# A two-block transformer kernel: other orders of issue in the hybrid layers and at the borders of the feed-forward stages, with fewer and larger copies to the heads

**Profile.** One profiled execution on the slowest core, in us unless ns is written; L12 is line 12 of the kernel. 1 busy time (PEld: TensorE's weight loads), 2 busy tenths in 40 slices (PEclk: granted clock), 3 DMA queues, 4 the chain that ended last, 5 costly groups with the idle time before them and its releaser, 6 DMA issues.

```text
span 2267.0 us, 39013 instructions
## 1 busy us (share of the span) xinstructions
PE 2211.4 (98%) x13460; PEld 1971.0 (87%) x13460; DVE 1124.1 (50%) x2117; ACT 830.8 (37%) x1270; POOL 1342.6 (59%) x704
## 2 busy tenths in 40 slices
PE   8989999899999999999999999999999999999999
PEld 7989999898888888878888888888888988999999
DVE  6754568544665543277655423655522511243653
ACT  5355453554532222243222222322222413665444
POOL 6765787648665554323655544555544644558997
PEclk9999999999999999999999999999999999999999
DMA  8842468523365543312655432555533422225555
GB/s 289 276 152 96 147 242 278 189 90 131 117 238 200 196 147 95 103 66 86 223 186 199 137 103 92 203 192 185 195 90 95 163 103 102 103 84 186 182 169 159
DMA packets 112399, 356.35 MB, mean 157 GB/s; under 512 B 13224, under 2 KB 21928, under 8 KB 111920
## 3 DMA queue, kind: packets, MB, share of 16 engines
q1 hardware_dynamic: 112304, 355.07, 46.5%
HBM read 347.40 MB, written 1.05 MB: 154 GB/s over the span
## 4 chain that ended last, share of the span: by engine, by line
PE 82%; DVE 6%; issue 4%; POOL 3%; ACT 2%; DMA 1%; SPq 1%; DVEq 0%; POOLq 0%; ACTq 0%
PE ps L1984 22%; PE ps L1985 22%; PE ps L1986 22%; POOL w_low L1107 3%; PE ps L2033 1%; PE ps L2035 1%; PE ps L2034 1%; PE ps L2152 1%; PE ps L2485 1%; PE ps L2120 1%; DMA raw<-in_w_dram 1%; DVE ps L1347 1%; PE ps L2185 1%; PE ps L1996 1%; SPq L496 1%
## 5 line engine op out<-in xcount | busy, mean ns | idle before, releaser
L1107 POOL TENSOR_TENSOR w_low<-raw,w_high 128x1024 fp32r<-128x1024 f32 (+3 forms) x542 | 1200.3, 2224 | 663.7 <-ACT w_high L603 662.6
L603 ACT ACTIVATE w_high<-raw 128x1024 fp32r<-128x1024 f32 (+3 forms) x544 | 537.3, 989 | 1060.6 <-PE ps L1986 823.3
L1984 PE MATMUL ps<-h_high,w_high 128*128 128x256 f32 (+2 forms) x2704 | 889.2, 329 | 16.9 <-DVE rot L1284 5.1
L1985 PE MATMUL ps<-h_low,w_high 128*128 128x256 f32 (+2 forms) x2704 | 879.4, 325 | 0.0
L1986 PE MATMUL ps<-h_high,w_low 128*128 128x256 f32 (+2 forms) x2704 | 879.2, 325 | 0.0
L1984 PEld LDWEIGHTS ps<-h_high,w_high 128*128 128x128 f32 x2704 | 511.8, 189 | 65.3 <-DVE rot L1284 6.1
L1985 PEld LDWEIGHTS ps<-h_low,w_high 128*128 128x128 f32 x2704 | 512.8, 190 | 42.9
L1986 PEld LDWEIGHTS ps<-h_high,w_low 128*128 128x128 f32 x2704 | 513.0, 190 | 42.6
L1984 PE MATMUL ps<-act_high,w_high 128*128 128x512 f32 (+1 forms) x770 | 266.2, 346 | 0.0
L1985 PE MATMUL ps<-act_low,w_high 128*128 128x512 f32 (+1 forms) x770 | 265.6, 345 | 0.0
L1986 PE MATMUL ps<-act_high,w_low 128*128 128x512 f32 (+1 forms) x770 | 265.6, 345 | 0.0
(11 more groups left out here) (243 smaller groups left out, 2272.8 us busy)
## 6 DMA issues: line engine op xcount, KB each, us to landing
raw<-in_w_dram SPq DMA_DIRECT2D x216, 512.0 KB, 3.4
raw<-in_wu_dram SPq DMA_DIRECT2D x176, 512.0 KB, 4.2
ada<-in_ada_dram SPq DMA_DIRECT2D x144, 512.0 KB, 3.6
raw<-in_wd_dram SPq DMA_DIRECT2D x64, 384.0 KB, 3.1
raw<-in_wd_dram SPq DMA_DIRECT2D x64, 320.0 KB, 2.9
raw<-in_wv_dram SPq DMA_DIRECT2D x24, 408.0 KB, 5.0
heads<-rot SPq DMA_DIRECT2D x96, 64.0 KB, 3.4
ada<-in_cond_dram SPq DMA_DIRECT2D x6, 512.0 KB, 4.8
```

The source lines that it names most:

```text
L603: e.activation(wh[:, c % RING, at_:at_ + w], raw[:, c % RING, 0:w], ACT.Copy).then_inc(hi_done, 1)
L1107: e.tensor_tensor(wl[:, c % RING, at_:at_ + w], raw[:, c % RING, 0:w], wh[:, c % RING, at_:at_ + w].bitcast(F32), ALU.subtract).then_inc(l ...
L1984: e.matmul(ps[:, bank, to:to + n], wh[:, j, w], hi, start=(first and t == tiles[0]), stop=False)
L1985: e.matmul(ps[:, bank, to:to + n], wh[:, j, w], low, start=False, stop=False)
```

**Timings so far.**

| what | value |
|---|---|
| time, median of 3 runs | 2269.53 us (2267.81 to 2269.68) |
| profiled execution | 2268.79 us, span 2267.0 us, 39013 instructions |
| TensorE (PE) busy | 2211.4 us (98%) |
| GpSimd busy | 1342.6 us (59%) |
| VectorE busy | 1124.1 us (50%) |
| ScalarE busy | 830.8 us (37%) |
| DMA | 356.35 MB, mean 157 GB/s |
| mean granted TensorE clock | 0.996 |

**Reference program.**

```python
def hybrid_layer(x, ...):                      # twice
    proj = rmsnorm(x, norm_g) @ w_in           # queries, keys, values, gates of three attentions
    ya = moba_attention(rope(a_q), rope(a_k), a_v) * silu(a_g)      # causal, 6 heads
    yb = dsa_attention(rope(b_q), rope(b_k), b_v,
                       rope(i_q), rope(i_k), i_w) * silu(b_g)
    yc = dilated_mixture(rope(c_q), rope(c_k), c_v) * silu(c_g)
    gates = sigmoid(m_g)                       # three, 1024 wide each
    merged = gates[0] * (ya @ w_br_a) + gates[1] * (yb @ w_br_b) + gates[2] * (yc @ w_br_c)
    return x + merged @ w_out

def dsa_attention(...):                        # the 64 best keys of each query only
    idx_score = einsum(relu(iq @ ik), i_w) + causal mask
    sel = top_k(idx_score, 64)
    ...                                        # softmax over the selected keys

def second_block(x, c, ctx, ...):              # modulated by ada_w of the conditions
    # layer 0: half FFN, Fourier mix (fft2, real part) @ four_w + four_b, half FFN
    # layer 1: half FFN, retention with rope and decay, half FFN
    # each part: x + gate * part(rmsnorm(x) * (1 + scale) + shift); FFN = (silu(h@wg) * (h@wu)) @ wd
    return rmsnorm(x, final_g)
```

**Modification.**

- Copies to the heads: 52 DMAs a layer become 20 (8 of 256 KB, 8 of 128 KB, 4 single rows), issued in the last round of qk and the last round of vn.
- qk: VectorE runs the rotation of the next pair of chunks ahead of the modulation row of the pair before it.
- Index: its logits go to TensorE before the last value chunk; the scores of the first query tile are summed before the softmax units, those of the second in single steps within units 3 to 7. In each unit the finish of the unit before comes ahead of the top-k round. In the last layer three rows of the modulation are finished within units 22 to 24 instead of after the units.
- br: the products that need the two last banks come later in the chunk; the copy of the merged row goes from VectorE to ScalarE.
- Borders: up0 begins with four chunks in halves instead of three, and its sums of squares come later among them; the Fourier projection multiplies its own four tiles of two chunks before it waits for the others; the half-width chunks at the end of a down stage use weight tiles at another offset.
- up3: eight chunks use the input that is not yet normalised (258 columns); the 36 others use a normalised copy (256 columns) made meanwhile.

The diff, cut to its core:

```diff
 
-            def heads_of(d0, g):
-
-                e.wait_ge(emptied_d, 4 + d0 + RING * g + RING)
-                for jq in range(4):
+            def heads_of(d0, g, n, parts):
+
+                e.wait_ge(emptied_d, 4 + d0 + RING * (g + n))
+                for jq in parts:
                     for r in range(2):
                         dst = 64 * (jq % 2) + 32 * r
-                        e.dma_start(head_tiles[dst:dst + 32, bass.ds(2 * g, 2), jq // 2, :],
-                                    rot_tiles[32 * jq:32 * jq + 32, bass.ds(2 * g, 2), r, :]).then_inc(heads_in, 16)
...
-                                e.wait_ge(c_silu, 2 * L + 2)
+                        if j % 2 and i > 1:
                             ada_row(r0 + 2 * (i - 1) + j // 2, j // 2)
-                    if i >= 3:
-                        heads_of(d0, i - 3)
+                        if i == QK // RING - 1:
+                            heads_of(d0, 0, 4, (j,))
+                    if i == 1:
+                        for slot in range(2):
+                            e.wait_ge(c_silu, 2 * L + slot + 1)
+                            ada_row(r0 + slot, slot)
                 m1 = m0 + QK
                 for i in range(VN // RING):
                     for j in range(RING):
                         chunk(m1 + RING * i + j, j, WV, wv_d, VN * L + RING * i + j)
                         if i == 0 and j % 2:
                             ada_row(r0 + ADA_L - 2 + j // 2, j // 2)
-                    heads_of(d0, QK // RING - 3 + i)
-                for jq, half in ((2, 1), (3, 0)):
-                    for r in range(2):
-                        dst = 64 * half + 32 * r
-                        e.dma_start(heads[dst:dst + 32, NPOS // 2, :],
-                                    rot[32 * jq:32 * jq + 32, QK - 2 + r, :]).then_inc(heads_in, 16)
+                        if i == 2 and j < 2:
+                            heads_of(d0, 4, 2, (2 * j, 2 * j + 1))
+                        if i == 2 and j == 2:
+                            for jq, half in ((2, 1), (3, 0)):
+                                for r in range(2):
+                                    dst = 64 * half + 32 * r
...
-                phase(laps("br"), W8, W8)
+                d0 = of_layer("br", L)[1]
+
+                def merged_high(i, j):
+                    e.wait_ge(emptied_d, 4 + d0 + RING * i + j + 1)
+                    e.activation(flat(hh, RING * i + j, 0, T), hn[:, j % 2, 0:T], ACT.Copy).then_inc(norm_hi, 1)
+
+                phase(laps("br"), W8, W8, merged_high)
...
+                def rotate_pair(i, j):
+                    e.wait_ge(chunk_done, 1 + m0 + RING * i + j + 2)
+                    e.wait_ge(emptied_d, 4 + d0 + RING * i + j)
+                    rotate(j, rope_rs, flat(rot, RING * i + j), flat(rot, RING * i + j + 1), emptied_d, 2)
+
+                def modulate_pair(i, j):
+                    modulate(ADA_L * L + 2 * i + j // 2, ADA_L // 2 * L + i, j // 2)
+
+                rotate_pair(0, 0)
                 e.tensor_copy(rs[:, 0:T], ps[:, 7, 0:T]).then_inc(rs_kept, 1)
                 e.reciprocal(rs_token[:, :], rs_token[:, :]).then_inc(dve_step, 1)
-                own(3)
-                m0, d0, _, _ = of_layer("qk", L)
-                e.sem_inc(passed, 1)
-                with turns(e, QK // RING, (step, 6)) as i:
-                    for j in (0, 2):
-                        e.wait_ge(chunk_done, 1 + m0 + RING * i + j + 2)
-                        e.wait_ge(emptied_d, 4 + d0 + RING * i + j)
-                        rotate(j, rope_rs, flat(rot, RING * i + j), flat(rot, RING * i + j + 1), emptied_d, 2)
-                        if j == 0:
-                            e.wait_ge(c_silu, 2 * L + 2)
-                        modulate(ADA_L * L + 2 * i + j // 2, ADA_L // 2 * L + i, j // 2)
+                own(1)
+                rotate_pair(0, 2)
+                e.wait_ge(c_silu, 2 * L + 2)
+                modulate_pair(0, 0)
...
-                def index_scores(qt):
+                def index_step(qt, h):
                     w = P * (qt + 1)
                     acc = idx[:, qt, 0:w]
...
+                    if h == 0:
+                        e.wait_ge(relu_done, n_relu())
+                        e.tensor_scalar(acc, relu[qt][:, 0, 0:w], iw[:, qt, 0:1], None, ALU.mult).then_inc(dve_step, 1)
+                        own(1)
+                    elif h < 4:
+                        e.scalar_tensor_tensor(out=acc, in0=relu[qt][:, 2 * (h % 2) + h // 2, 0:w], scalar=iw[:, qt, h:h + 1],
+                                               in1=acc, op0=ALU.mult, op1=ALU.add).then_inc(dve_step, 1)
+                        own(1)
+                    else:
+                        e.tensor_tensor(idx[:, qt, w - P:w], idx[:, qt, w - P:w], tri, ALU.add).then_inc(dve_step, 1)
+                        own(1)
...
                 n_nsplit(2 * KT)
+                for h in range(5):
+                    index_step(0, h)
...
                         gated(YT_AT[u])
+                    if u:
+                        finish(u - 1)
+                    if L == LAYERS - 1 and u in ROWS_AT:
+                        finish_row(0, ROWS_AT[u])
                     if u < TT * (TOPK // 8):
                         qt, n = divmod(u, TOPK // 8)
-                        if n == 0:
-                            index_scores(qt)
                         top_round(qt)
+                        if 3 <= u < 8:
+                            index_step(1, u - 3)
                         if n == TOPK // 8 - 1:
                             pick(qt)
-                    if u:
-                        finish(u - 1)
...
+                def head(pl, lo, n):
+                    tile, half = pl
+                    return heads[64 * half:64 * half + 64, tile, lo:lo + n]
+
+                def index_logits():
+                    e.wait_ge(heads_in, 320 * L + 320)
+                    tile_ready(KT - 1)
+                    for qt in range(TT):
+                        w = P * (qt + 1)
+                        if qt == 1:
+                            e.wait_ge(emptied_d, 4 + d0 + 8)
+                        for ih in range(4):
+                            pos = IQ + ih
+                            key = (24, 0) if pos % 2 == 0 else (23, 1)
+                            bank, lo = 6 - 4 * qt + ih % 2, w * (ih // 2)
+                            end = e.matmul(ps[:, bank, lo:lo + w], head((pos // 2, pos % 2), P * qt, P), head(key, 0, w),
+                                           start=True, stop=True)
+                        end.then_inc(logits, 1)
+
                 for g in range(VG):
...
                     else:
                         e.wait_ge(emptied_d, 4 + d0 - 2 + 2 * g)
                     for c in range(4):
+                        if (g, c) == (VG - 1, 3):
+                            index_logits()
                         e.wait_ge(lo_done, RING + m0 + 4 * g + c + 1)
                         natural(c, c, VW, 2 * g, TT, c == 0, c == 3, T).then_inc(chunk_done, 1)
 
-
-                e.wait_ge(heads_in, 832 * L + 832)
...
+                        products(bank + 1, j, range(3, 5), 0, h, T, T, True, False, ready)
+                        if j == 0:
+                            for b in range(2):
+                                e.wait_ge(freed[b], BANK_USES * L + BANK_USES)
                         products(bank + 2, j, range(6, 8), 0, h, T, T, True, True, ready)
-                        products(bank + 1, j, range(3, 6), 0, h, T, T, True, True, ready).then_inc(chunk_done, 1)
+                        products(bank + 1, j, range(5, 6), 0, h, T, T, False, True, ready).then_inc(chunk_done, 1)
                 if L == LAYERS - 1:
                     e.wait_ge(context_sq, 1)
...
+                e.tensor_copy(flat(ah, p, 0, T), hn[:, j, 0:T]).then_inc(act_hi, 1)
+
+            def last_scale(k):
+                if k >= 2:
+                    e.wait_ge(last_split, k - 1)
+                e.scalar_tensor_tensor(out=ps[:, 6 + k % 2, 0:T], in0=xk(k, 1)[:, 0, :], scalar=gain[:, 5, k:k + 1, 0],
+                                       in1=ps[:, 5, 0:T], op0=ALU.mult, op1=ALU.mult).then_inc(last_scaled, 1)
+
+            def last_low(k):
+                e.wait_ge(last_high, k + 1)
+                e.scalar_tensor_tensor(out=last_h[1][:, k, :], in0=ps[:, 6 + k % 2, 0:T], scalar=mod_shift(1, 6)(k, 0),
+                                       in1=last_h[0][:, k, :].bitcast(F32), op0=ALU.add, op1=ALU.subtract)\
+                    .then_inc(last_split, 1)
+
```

———

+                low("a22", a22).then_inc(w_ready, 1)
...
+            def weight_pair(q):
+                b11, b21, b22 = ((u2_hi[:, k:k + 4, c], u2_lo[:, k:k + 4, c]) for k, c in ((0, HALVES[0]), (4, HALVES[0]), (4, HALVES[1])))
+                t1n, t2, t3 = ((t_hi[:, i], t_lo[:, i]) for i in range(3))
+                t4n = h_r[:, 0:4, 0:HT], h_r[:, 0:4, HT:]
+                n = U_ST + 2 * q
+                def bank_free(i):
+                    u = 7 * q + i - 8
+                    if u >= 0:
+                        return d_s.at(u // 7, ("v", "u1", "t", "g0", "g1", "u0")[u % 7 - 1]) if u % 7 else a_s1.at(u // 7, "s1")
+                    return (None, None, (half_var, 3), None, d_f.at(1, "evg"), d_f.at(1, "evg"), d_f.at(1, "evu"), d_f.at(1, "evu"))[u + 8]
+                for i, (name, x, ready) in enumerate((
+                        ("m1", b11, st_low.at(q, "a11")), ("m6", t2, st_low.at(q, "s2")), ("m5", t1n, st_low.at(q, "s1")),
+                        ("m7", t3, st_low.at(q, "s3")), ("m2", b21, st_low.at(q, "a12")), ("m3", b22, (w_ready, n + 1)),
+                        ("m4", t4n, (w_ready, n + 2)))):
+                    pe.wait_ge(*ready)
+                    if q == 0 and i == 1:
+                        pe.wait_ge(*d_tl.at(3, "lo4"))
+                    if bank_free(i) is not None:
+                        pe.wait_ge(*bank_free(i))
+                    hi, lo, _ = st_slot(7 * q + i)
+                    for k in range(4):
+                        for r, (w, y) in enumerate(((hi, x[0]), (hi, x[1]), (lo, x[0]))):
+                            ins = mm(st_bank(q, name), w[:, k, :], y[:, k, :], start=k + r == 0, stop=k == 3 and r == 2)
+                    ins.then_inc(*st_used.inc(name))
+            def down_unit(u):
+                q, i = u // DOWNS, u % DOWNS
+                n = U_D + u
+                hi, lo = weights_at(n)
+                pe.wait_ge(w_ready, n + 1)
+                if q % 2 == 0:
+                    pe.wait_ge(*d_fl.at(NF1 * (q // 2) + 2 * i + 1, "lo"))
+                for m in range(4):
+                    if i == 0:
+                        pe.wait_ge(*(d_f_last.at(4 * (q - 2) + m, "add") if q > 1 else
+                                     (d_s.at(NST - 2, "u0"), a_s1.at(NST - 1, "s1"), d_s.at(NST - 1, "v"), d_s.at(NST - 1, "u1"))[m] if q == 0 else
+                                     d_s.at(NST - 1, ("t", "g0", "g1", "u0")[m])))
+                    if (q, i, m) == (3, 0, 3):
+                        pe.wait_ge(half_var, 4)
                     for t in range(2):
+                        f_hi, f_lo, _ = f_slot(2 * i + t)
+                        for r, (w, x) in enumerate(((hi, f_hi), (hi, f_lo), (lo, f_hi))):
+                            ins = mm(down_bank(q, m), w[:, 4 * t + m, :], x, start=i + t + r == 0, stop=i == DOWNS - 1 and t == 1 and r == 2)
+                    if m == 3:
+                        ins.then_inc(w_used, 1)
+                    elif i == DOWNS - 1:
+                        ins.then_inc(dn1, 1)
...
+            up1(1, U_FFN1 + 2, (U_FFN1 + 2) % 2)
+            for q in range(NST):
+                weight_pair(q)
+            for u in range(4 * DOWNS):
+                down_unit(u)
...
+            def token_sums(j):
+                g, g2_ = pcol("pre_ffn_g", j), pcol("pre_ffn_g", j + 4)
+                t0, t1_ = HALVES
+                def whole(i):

———

WORK REQUEST - Using the records above, say how many lines include the string "slices". Only the number is wanted.

EXERCISE ANSWER - 2